_Task brief_: Scan the records for the word "follows". Report each line where it occurs.

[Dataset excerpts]
'''
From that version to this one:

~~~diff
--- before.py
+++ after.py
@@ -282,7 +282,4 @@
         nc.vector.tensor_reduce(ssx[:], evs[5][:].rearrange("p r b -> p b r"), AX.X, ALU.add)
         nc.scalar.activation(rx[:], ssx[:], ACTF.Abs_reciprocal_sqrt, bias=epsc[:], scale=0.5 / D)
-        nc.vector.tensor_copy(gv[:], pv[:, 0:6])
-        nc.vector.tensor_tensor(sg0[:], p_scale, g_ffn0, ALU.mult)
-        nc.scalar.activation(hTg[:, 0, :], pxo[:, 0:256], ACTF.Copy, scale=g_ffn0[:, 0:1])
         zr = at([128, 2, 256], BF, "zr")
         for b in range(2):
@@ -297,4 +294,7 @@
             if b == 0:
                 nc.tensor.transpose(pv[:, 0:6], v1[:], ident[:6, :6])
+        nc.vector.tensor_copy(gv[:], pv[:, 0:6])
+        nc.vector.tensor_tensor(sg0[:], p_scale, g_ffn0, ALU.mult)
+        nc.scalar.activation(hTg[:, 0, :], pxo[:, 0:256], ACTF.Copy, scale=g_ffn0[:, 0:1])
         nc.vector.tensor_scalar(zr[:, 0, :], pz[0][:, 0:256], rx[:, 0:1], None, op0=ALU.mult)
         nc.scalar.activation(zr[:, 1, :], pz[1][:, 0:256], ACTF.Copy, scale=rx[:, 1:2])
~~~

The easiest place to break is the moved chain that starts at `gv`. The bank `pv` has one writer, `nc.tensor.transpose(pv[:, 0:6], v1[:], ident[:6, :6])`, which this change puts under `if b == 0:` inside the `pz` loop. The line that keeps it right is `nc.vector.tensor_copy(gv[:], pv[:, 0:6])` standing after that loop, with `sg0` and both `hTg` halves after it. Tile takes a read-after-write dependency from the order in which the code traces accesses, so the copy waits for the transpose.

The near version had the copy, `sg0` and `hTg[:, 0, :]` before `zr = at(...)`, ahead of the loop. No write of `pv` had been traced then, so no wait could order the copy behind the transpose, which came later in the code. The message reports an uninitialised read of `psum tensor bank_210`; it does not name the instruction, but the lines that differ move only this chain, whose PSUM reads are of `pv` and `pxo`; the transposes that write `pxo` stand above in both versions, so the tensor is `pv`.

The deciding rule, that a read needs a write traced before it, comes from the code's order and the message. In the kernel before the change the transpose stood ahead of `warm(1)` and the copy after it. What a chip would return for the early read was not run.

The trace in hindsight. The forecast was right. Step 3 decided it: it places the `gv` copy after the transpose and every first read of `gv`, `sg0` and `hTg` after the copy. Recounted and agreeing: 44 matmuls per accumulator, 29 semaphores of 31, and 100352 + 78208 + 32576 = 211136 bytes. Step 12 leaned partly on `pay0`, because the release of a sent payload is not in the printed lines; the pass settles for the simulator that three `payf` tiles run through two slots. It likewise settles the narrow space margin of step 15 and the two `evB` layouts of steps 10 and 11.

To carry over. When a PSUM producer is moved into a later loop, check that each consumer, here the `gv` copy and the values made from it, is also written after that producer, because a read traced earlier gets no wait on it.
'''
'''
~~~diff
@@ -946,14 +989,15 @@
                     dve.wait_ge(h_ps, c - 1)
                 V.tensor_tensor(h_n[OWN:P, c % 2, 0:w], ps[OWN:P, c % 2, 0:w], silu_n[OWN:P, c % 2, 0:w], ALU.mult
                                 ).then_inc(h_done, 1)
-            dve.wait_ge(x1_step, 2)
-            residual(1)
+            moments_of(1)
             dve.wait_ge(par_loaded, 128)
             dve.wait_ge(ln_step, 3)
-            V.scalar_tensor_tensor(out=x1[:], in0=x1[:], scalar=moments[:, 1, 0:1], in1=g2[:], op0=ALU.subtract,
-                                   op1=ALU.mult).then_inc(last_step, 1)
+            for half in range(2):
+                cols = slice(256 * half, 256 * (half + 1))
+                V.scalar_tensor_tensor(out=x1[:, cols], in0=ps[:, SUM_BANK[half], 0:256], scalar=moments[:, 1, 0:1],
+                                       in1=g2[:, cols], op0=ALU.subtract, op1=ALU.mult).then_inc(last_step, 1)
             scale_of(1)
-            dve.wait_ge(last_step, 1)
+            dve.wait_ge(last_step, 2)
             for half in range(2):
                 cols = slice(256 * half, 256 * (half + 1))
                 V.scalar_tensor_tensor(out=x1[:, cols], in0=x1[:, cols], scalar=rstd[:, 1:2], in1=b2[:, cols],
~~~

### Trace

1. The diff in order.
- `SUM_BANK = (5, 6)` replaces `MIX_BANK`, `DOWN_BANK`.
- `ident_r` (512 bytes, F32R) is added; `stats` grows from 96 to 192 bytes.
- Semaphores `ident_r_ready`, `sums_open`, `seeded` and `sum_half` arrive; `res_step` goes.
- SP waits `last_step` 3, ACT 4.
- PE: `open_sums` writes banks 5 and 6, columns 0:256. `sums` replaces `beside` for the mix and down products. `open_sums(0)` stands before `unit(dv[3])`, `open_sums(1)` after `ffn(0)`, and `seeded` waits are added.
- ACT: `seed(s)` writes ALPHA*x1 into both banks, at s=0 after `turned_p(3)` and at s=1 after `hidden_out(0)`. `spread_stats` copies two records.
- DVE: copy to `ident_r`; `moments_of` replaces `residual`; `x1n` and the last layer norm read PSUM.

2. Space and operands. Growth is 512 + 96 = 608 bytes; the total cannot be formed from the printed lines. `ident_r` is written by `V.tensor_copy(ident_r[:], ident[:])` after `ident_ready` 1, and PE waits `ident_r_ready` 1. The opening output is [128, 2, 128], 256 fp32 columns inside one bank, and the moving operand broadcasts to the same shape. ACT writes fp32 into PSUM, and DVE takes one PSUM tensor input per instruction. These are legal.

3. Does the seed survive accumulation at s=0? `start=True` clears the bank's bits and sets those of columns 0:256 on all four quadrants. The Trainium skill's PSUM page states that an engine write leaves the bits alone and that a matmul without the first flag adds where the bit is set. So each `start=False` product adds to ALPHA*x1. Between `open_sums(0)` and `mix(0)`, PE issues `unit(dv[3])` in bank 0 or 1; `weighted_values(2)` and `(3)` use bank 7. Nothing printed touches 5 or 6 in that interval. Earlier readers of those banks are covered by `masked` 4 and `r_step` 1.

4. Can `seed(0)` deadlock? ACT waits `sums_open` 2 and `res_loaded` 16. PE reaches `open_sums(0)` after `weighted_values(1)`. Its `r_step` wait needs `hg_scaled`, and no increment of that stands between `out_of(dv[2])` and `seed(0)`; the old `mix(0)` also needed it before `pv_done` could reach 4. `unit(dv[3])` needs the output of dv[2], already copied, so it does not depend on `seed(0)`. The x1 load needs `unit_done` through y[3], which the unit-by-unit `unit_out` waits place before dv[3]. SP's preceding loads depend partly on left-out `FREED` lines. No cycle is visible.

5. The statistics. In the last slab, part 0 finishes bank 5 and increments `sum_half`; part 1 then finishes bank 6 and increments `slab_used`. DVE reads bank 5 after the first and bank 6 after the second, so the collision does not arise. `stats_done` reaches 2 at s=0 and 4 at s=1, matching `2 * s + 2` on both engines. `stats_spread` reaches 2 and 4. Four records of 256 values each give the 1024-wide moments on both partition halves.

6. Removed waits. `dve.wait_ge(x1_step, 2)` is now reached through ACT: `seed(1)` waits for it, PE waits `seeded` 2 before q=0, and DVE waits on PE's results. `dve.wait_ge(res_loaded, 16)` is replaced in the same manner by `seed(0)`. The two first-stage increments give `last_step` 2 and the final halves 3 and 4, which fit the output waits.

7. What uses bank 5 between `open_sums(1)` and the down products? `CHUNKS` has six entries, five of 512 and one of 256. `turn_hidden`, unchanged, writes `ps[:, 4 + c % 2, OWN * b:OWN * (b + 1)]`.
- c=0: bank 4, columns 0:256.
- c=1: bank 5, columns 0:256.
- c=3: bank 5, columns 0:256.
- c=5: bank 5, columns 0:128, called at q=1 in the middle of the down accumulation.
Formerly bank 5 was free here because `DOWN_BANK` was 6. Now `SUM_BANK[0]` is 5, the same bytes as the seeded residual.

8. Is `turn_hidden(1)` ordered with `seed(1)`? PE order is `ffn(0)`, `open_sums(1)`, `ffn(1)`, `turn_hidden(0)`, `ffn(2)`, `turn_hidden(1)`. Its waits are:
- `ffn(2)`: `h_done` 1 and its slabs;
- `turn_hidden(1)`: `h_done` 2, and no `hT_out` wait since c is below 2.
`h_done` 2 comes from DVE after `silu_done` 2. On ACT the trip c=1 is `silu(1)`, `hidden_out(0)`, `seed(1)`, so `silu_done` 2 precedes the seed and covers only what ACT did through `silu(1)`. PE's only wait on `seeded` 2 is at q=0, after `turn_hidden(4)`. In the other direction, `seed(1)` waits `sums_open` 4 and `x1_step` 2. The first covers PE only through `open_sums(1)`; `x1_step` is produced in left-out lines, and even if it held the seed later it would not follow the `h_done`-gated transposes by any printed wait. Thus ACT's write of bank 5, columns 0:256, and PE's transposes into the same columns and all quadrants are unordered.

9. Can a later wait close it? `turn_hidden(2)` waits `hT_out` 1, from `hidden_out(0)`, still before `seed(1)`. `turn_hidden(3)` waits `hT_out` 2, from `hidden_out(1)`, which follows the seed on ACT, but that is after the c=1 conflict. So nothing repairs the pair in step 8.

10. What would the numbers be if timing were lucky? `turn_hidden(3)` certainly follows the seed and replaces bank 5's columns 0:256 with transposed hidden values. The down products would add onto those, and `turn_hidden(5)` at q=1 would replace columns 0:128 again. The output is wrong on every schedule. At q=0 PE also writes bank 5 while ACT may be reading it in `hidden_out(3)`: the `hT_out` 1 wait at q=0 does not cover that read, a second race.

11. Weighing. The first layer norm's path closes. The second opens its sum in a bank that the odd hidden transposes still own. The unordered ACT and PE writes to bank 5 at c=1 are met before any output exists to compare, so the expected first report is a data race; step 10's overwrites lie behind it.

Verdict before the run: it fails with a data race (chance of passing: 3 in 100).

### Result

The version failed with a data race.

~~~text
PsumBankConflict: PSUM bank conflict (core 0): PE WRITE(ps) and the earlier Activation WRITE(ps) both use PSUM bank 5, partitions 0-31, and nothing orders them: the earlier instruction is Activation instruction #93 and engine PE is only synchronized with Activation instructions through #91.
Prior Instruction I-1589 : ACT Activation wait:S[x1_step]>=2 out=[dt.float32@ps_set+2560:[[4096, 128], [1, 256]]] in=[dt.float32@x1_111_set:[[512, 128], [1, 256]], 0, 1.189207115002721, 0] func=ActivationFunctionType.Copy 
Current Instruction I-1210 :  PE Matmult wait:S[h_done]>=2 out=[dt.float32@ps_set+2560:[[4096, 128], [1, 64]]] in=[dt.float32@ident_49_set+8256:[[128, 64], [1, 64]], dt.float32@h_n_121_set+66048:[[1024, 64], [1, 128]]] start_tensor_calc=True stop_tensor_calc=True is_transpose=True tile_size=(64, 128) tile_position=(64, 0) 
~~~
'''
'''
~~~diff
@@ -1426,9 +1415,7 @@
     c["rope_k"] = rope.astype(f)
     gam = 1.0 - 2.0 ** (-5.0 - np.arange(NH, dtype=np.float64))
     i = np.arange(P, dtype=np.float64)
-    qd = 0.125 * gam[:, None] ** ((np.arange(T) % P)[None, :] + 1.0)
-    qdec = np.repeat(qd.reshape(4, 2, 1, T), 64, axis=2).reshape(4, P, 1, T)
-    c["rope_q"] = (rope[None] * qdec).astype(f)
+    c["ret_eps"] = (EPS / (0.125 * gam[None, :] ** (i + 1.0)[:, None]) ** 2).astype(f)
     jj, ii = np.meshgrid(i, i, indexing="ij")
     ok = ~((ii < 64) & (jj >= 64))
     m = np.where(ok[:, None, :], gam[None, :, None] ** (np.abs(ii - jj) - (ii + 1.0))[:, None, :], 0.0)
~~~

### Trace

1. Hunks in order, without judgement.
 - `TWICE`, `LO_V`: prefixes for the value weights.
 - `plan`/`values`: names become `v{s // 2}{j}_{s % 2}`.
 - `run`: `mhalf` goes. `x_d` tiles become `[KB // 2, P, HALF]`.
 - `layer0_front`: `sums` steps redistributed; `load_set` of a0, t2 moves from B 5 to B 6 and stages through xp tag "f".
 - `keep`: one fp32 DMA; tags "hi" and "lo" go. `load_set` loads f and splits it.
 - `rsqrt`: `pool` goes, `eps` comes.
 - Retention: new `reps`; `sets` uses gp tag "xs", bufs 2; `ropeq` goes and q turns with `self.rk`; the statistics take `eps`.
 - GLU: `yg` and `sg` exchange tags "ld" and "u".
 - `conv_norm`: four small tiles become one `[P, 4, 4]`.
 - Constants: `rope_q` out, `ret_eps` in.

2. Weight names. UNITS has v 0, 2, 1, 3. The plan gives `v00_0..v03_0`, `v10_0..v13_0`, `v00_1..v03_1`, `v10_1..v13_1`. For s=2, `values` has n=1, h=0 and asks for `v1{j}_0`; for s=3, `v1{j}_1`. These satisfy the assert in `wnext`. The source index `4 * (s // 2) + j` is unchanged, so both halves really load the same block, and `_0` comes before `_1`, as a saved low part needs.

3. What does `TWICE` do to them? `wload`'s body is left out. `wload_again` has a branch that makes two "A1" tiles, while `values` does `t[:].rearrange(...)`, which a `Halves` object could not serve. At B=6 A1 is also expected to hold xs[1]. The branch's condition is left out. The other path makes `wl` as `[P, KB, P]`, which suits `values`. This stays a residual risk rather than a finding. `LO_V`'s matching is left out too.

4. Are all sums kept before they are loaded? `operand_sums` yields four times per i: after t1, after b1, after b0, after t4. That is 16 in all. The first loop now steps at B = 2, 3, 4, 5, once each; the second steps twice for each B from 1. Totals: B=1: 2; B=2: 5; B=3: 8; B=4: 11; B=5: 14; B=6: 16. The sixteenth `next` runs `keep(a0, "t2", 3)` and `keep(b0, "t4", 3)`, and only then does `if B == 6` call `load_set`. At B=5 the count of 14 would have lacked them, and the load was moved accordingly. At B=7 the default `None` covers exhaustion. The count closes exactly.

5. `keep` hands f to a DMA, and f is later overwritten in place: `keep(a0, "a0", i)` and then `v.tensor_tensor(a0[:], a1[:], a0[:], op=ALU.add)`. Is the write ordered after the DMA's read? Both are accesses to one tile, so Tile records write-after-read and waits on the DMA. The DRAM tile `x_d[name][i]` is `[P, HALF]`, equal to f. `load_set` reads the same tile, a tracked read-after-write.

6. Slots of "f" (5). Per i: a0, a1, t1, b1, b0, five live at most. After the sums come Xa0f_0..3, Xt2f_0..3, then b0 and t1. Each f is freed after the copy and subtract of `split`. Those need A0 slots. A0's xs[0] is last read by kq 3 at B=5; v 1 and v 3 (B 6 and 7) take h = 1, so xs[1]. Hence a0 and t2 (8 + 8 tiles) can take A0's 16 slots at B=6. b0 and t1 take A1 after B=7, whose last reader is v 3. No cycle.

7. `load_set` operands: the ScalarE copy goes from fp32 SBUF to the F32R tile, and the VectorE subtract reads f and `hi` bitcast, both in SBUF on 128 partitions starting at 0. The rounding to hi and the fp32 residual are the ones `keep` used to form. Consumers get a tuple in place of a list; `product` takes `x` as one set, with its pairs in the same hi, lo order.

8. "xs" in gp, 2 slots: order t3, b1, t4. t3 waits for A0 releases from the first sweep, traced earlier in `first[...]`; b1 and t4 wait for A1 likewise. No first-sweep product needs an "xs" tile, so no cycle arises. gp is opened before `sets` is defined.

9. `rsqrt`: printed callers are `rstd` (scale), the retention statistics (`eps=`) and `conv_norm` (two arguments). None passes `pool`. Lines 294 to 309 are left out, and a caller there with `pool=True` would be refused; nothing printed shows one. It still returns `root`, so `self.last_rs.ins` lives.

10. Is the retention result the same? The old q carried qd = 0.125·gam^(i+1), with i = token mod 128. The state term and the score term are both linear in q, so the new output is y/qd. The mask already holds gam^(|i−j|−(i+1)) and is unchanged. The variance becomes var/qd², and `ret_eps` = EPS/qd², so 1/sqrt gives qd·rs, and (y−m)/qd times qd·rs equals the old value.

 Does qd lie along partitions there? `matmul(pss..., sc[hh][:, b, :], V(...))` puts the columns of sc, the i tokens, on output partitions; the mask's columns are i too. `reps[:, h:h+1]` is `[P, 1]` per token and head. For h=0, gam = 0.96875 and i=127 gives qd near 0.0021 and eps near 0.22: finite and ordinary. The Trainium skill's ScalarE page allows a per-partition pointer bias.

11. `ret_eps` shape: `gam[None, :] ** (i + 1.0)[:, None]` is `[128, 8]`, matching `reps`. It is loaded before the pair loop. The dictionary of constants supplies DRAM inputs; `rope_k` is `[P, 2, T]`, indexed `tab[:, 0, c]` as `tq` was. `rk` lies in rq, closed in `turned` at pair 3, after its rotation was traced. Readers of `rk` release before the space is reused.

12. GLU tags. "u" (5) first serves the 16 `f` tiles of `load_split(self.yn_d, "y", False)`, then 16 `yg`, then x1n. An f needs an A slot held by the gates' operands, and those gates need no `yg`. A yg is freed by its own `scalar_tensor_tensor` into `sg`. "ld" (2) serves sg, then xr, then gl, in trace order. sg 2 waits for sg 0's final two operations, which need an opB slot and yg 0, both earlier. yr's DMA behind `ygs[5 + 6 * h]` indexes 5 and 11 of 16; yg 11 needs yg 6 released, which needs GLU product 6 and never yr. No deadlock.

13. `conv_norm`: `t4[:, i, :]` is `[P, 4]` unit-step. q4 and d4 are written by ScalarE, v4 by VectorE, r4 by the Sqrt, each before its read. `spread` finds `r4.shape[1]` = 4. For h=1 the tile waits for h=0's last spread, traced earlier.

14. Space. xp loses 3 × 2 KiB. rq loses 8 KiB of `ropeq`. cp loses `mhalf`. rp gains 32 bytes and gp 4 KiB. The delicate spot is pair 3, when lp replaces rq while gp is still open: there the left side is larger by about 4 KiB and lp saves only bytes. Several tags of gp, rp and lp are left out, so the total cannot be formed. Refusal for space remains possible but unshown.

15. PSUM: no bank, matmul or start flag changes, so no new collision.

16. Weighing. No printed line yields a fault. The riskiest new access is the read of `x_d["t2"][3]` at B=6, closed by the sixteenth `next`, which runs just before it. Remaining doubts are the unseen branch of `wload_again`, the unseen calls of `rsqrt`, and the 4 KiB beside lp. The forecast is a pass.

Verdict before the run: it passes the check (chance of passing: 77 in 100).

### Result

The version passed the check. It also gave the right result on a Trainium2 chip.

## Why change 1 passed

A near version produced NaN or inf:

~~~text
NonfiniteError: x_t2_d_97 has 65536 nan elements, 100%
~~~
'''
_Answer to the exercise_:
9. Can a later wait close it? `turn_hidden(2)` waits `hT_out` 1, from `hidden_out(0)`, still before `seed(1)`. `turn_hidden(3)` waits `hT_out` 2, from `hidden_out(1)`, which follows the seed on ACT, but that is after the c=1 conflict. So nothing repairs the pair in step 8.
10. What would the numbers be if timing were lucky? `turn_hidden(3)` certainly follows the seed and replaces bank 5's columns 0:256 with transposed hidden values. The down products would add onto those, and `turn_hidden(5)` at q=1 would replace columns 0:128 again. The output is wrong on every schedule. At q=0 PE also writes bank 5 while ACT may be reading it in `hidden_out(3)`: the `hT_out` 1 wait at q=0 does not cover that read, a second race.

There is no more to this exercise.